══ Dataset records

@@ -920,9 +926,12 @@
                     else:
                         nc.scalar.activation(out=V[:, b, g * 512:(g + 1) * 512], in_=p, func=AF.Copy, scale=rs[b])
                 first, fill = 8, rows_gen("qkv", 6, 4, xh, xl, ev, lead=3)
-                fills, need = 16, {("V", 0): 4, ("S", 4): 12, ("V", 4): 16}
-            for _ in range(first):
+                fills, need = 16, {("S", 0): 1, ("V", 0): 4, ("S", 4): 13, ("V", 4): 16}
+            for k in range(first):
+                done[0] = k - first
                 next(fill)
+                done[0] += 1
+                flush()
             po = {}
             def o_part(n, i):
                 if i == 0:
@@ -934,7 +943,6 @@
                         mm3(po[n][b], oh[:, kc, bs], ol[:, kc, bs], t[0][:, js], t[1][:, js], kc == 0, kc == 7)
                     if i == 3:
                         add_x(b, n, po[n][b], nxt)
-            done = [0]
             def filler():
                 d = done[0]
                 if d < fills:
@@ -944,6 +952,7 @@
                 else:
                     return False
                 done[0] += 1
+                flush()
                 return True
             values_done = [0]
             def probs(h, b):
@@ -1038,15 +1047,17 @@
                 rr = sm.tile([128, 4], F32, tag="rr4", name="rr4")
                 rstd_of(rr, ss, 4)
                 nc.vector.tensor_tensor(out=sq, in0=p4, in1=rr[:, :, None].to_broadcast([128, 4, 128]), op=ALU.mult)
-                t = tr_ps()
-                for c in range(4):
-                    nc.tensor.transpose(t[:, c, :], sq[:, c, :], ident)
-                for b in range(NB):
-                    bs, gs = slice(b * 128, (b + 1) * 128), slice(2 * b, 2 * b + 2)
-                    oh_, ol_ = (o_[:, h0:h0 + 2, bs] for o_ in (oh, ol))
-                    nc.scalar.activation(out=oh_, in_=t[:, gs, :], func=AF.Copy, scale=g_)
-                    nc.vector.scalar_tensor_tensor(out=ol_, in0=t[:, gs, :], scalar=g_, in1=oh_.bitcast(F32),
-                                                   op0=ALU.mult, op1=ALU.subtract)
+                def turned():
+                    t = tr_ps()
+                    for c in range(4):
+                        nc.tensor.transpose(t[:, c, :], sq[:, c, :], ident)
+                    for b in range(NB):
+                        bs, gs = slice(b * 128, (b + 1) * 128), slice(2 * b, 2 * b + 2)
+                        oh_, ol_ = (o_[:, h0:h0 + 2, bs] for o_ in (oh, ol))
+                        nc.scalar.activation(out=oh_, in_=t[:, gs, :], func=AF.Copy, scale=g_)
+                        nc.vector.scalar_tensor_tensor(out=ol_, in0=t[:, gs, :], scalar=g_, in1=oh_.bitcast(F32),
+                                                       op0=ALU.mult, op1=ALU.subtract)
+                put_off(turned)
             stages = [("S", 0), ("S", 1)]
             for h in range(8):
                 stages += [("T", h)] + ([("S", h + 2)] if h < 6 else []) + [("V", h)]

════

**Task prompt**: All of the entries must be printed again exactly as given.

**Solution**:
@@ -920,9 +926,12 @@
                     else:
                         nc.scalar.activation(out=V[:, b, g * 512:(g + 1) * 512], in_=p, func=AF.Copy, scale=rs[b])
                 first, fill = 8, rows_gen("qkv", 6, 4, xh, xl, ev, lead=3)
-                fills, need = 16, {("V", 0): 4, ("S", 4): 12, ("V", 4): 16}
-            for _ in range(first):
+                fills, need = 16, {("S", 0): 1, ("V", 0): 4, ("S", 4): 13, ("V", 4): 16}
+            for k in range(first):
+                done[0] = k - first
                 next(fill)
+                done[0] += 1
+                flush()
             po = {}
             def o_part(n, i):
                 if i == 0:
@@ -934,7 +943,6 @@
                         mm3(po[n][b], oh[:, kc, bs], ol[:, kc, bs], t[0][:, js], t[1][:, js], kc == 0, kc == 7)
                     if i == 3:
                         add_x(b, n, po[n][b], nxt)
-            done = [0]
             def filler():
                 d = done[0]
                 if d < fills:
@@ -944,6 +952,7 @@
                 else:
                     return False
                 done[0] += 1
+                flush()
                 return True
             values_done = [0]
             def probs(h, b):
@@ -1038,15 +1047,17 @@
                 rr = sm.tile([128, 4], F32, tag="rr4", name="rr4")
                 rstd_of(rr, ss, 4)
                 nc.vector.tensor_tensor(out=sq, in0=p4, in1=rr[:, :, None].to_broadcast([128, 4, 128]), op=ALU.mult)
-                t = tr_ps()
-                for c in range(4):
-                    nc.tensor.transpose(t[:, c, :], sq[:, c, :], ident)
-                for b in range(NB):
-                    bs, gs = slice(b * 128, (b + 1) * 128), slice(2 * b, 2 * b + 2)
-                    oh_, ol_ = (o_[:, h0:h0 + 2, bs] for o_ in (oh, ol))
-                    nc.scalar.activation(out=oh_, in_=t[:, gs, :], func=AF.Copy, scale=g_)
-                    nc.vector.scalar_tensor_tensor(out=ol_, in0=t[:, gs, :], scalar=g_, in1=oh_.bitcast(F32),
-                                                   op0=ALU.mult, op1=ALU.subtract)
+                def turned():
+                    t = tr_ps()
+                    for c in range(4):
+                        nc.tensor.transpose(t[:, c, :], sq[:, c, :], ident)
+                    for b in range(NB):
+                        bs, gs = slice(b * 128, (b + 1) * 128), slice(2 * b, 2 * b + 2)
+                        oh_, ol_ = (o_[:, h0:h0 + 2, bs] for o_ in (oh, ol))
+                        nc.scalar.activation(out=oh_, in_=t[:, gs, :], func=AF.Copy, scale=g_)
+                        nc.vector.scalar_tensor_tensor(out=ol_, in0=t[:, gs, :], scalar=g_, in1=oh_.bitcast(F32),
+                                                       op0=ALU.mult, op1=ALU.subtract)
+                put_off(turned)
             stages = [("S", 0), ("S", 1)]
             for h in range(8):
                 stages += [("T", h)] + ([("S", h + 2)] if h < 6 else []) + [("V", h)]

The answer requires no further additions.